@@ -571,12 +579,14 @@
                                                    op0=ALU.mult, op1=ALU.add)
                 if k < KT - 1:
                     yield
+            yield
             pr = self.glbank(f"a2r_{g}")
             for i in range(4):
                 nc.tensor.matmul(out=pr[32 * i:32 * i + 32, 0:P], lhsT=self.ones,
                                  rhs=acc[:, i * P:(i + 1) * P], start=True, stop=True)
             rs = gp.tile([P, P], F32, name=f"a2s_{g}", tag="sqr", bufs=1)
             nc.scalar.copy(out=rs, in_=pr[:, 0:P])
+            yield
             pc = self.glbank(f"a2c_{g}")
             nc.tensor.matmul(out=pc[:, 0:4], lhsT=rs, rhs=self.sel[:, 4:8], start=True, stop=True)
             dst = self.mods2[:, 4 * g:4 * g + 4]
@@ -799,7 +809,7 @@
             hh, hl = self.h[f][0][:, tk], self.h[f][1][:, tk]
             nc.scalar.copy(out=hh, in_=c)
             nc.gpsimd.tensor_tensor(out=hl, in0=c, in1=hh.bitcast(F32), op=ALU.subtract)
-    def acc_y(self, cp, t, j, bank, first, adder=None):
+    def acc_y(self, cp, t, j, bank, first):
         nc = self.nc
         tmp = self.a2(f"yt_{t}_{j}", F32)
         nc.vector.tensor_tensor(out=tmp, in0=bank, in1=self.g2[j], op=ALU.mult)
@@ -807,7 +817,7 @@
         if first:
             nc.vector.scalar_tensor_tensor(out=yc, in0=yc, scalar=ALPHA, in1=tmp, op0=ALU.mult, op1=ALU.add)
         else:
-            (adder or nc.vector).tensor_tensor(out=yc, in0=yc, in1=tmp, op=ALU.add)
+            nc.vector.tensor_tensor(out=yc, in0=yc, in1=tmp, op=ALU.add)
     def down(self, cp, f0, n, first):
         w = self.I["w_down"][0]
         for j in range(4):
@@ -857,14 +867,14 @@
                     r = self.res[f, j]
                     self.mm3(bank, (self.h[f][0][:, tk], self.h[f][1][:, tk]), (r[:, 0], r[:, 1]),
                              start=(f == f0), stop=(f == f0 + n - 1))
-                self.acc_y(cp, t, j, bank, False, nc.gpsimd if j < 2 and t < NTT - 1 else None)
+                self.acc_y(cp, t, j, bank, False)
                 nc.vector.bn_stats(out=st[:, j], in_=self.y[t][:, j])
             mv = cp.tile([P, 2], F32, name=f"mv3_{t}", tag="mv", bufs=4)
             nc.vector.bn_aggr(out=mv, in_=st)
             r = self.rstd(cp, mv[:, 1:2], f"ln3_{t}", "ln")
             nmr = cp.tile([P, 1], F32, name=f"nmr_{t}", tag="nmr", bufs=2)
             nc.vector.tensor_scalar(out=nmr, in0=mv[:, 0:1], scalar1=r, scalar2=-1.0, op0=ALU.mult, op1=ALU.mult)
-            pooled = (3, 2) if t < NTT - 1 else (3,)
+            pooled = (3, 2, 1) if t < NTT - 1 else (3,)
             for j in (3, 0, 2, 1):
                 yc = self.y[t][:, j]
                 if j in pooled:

◇ ◇ ◇ ◇

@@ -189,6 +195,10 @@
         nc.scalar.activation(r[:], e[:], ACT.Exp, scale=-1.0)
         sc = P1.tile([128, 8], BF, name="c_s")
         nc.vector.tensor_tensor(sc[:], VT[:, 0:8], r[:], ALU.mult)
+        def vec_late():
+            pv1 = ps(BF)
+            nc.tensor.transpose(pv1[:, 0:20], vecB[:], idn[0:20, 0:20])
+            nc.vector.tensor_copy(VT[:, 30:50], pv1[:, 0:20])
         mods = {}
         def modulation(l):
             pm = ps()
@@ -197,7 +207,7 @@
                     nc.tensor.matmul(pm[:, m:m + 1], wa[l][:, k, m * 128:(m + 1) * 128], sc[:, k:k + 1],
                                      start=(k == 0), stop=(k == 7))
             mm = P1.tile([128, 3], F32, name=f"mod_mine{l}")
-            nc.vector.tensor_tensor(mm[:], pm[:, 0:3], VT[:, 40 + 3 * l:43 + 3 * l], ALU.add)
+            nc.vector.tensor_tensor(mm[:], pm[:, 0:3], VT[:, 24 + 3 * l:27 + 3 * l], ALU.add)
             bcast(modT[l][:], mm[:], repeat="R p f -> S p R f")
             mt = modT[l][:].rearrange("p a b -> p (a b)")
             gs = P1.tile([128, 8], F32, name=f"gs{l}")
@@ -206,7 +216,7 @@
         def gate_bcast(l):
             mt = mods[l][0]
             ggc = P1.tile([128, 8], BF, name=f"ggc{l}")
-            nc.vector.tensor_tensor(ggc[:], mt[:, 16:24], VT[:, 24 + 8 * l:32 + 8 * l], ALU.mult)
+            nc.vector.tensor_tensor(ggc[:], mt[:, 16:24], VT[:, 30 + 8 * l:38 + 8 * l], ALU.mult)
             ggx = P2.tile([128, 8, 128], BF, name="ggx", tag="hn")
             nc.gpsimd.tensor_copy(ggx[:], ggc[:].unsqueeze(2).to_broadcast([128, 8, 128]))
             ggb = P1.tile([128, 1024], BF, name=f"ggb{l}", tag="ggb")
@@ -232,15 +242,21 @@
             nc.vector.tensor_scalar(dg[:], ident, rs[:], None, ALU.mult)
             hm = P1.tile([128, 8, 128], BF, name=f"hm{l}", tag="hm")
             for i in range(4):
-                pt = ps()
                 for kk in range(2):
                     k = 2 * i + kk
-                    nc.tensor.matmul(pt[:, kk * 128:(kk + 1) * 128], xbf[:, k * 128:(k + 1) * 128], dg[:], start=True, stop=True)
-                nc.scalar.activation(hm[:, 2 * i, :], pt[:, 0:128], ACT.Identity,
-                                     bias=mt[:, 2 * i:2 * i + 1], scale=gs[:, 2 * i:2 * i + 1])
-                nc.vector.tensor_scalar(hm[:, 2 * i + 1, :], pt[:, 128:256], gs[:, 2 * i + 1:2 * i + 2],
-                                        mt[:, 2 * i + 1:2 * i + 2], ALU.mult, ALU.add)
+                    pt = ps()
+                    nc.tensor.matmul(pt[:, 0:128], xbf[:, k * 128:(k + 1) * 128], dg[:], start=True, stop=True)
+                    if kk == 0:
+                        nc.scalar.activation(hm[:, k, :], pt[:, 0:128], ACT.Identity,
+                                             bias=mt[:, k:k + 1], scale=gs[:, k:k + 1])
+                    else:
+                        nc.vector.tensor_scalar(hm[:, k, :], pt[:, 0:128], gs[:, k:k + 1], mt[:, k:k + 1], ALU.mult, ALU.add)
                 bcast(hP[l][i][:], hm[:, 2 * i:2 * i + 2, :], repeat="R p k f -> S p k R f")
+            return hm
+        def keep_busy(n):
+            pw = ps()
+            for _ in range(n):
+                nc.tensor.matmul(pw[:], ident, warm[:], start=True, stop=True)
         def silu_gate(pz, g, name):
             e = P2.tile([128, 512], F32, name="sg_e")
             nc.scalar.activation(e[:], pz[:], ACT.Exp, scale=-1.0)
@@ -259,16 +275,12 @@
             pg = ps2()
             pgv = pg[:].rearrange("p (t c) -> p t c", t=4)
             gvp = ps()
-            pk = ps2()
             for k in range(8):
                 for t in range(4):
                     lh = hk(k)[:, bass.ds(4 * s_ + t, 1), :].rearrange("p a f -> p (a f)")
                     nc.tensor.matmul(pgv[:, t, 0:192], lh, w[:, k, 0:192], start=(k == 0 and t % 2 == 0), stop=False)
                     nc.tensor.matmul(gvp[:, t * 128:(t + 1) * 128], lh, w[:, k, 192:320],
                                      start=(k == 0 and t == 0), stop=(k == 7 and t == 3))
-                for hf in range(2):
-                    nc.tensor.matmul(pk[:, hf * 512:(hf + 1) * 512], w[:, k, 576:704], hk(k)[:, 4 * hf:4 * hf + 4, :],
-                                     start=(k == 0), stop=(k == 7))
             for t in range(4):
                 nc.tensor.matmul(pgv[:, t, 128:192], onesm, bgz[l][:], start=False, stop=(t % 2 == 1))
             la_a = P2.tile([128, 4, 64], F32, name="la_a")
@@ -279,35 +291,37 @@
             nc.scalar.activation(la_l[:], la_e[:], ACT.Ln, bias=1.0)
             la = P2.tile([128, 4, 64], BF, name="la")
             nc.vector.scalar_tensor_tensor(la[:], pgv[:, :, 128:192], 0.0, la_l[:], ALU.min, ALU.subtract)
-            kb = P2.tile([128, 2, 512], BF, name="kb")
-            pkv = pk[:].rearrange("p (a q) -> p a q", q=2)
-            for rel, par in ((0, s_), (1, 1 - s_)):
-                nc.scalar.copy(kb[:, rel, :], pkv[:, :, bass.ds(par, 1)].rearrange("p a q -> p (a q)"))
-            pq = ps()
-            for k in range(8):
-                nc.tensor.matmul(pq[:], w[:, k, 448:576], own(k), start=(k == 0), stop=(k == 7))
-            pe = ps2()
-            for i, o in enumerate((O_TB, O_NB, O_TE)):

◇ ◇ ◇ ◇

Exercise directions – Report how many lines in the listing above include the word "bufs". Give nothing but the number.

Reply to the task – 3